RECORDS FOR THIS EXERCISE =
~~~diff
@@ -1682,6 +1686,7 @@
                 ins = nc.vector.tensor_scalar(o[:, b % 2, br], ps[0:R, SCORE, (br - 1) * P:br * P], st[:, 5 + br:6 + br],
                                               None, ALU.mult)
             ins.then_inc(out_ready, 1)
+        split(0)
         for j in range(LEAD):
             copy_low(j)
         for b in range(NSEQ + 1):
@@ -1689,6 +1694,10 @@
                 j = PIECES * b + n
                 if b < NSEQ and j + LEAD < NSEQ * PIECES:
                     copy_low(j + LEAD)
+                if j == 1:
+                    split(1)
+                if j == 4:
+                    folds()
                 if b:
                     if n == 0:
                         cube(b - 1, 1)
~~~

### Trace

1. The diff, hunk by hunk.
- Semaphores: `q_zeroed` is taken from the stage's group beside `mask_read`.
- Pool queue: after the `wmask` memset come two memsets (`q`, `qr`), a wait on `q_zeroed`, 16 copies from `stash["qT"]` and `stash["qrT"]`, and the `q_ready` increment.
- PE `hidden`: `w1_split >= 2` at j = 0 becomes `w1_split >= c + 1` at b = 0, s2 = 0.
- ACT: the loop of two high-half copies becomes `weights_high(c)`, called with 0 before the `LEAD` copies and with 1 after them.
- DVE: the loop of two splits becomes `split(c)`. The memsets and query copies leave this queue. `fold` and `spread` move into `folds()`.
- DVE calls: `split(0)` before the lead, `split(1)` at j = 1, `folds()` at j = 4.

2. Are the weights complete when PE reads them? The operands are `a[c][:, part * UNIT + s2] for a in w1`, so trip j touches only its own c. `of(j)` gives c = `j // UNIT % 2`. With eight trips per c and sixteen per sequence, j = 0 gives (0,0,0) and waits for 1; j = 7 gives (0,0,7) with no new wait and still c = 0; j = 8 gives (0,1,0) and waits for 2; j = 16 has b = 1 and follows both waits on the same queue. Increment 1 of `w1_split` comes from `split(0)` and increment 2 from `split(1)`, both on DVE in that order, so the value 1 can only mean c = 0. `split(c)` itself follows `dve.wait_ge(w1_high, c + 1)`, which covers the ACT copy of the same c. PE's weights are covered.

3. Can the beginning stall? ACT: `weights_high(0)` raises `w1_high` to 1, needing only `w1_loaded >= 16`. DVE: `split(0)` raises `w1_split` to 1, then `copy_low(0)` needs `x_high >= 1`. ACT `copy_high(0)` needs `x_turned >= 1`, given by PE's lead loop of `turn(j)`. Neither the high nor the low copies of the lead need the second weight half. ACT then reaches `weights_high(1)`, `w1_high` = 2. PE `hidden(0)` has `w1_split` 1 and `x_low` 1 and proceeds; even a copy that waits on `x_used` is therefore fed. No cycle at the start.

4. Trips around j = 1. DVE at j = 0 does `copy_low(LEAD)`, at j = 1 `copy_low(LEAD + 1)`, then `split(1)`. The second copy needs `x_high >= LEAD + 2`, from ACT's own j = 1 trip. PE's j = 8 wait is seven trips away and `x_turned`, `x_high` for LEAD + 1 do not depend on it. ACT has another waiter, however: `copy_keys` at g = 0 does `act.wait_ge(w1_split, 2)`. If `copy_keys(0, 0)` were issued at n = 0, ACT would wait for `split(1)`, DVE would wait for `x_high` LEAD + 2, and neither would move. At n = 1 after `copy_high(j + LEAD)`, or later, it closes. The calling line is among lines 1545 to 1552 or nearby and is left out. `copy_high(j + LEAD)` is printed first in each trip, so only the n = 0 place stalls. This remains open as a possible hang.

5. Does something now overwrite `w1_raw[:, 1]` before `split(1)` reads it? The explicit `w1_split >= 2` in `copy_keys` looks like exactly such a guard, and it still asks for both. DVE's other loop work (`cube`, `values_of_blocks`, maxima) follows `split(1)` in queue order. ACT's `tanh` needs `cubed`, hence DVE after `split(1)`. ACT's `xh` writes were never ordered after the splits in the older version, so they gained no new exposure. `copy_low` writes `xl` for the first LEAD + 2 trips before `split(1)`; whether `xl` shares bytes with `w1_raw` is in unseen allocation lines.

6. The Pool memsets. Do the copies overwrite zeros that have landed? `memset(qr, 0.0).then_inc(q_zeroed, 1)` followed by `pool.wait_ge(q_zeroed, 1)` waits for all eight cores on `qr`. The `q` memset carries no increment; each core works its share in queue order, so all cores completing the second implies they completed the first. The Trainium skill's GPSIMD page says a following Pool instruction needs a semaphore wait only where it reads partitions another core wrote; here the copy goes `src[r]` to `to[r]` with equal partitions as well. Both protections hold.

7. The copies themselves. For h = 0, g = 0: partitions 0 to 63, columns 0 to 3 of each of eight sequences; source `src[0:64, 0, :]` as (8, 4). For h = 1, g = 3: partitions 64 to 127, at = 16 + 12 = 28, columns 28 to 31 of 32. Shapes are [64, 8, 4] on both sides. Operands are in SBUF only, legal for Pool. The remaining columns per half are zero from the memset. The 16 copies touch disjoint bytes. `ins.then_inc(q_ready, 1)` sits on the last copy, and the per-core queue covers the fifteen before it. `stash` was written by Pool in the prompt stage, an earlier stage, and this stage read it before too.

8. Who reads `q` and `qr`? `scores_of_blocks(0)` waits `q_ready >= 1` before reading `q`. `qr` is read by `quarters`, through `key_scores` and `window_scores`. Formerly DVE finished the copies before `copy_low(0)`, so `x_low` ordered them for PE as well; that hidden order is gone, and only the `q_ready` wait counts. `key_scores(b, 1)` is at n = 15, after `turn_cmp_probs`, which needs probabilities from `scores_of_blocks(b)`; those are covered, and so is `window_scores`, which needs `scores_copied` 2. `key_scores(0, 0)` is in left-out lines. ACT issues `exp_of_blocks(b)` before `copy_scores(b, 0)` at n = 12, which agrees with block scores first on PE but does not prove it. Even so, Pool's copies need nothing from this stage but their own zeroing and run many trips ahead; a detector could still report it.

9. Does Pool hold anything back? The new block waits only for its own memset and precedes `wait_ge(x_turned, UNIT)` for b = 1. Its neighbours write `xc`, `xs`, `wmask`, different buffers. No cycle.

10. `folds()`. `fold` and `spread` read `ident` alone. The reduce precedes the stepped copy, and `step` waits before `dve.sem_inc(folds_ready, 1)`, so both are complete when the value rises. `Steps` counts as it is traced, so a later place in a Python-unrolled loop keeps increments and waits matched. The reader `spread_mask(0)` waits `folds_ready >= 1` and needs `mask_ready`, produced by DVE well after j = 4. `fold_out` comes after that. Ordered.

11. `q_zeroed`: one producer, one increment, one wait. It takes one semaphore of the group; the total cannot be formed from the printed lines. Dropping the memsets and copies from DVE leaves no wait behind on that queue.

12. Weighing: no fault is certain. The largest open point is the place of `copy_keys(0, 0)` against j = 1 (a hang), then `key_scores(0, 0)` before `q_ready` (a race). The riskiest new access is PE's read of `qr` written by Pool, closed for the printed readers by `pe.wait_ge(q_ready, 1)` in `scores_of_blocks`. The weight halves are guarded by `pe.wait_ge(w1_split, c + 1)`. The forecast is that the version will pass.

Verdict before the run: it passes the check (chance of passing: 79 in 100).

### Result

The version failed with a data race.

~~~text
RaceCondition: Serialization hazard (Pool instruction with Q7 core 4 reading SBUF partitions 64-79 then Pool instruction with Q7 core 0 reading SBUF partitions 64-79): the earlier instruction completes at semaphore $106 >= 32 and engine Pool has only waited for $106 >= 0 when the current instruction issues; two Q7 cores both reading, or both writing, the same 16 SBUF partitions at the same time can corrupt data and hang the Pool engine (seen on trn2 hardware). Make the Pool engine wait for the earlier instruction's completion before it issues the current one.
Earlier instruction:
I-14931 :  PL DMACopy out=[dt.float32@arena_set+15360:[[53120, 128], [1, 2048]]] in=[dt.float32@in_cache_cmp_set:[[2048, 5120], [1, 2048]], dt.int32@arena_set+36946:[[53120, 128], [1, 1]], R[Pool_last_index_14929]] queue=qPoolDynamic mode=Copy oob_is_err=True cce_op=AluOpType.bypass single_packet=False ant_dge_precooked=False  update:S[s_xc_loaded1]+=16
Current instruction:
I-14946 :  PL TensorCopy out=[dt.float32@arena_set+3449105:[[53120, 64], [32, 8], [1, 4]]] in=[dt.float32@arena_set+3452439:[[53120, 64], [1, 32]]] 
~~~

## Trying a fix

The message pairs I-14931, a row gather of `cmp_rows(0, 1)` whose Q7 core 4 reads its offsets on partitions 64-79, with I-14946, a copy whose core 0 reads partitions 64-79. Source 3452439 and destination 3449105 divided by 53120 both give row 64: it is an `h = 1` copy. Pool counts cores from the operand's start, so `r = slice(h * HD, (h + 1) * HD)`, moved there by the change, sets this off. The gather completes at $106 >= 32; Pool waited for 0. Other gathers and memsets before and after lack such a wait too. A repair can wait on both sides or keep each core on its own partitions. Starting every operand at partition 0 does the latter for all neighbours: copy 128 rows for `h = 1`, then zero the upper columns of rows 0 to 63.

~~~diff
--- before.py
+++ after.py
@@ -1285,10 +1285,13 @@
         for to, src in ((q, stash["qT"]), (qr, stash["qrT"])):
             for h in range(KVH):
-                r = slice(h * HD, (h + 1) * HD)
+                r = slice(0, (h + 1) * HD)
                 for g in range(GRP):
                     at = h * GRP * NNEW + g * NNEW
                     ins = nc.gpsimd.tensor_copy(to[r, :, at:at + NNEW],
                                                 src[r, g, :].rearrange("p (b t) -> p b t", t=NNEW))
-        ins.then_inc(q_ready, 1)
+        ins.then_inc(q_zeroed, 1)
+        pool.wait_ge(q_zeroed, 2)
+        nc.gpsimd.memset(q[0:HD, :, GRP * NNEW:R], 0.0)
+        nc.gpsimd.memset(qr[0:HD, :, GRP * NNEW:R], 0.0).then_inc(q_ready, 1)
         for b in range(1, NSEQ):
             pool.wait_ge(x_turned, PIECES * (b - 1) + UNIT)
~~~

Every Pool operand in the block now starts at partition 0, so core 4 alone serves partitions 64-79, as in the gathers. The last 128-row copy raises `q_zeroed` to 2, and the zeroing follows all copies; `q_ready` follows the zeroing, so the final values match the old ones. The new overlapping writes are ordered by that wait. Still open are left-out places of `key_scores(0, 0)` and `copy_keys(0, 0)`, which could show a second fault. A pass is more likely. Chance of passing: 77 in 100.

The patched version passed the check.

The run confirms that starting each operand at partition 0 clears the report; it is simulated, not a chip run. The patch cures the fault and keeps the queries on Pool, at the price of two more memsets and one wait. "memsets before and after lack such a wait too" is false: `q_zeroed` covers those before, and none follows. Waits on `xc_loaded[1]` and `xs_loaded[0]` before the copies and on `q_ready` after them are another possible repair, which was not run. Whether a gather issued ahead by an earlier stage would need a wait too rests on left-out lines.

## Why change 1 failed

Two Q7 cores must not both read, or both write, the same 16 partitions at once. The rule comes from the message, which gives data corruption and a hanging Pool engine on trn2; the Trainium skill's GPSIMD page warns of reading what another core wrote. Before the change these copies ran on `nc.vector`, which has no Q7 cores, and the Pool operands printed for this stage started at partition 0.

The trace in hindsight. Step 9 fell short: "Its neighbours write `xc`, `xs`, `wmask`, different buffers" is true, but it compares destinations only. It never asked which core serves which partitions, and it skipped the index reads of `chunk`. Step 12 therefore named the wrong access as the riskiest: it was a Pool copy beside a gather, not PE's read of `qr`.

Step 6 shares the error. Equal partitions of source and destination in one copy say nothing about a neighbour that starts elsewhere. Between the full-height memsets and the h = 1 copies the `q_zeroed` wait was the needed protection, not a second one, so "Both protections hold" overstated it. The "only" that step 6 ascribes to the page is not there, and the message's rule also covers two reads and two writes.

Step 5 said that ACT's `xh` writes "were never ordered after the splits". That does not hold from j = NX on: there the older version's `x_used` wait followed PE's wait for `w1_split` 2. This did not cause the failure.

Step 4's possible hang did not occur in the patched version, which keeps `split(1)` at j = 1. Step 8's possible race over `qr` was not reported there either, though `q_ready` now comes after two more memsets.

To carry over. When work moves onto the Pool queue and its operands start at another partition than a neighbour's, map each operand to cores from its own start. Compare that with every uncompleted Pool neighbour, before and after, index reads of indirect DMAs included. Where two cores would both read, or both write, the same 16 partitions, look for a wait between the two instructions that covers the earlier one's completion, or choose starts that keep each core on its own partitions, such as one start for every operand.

YOUR TASK = Among the lines of the data, which ones contain the word "issues"? Show them.

ANSWER BELOW =
8. Who reads `q` and `qr`? `scores_of_blocks(0)` waits `q_ready >= 1` before reading `q`. `qr` is read by `quarters`, through `key_scores` and `window_scores`. Formerly DVE finished the copies before `copy_low(0)`, so `x_low` ordered them for PE as well; that hidden order is gone, and only the `q_ready` wait counts. `key_scores(b, 1)` is at n = 15, after `turn_cmp_probs`, which needs probabilities from `scores_of_blocks(b)`; those are covered, and so is `window_scores`, which needs `scores_copied` 2. `key_scores(0, 0)` is in left-out lines. ACT issues `exp_of_blocks(b)` before `copy_scores(b, 0)` at n = 12, which agrees with block scores first on PE but does not prove it. Even so, Pool's copies need nothing from this stage but their own zeroing and run many trips ahead; a detector could still report it.
RaceCondition: Serialization hazard (Pool instruction with Q7 core 4 reading SBUF partitions 64-79 then Pool instruction with Q7 core 0 reading SBUF partitions 64-79): the earlier instruction completes at semaphore $106 >= 32 and engine Pool has only waited for $106 >= 0 when the current instruction issues; two Q7 cores both reading, or both writing, the same 16 SBUF partitions at the same time can corrupt data and hang the Pool engine (seen on trn2 hardware). Make the Pool engine wait for the earlier instruction's completion before it issues the current one.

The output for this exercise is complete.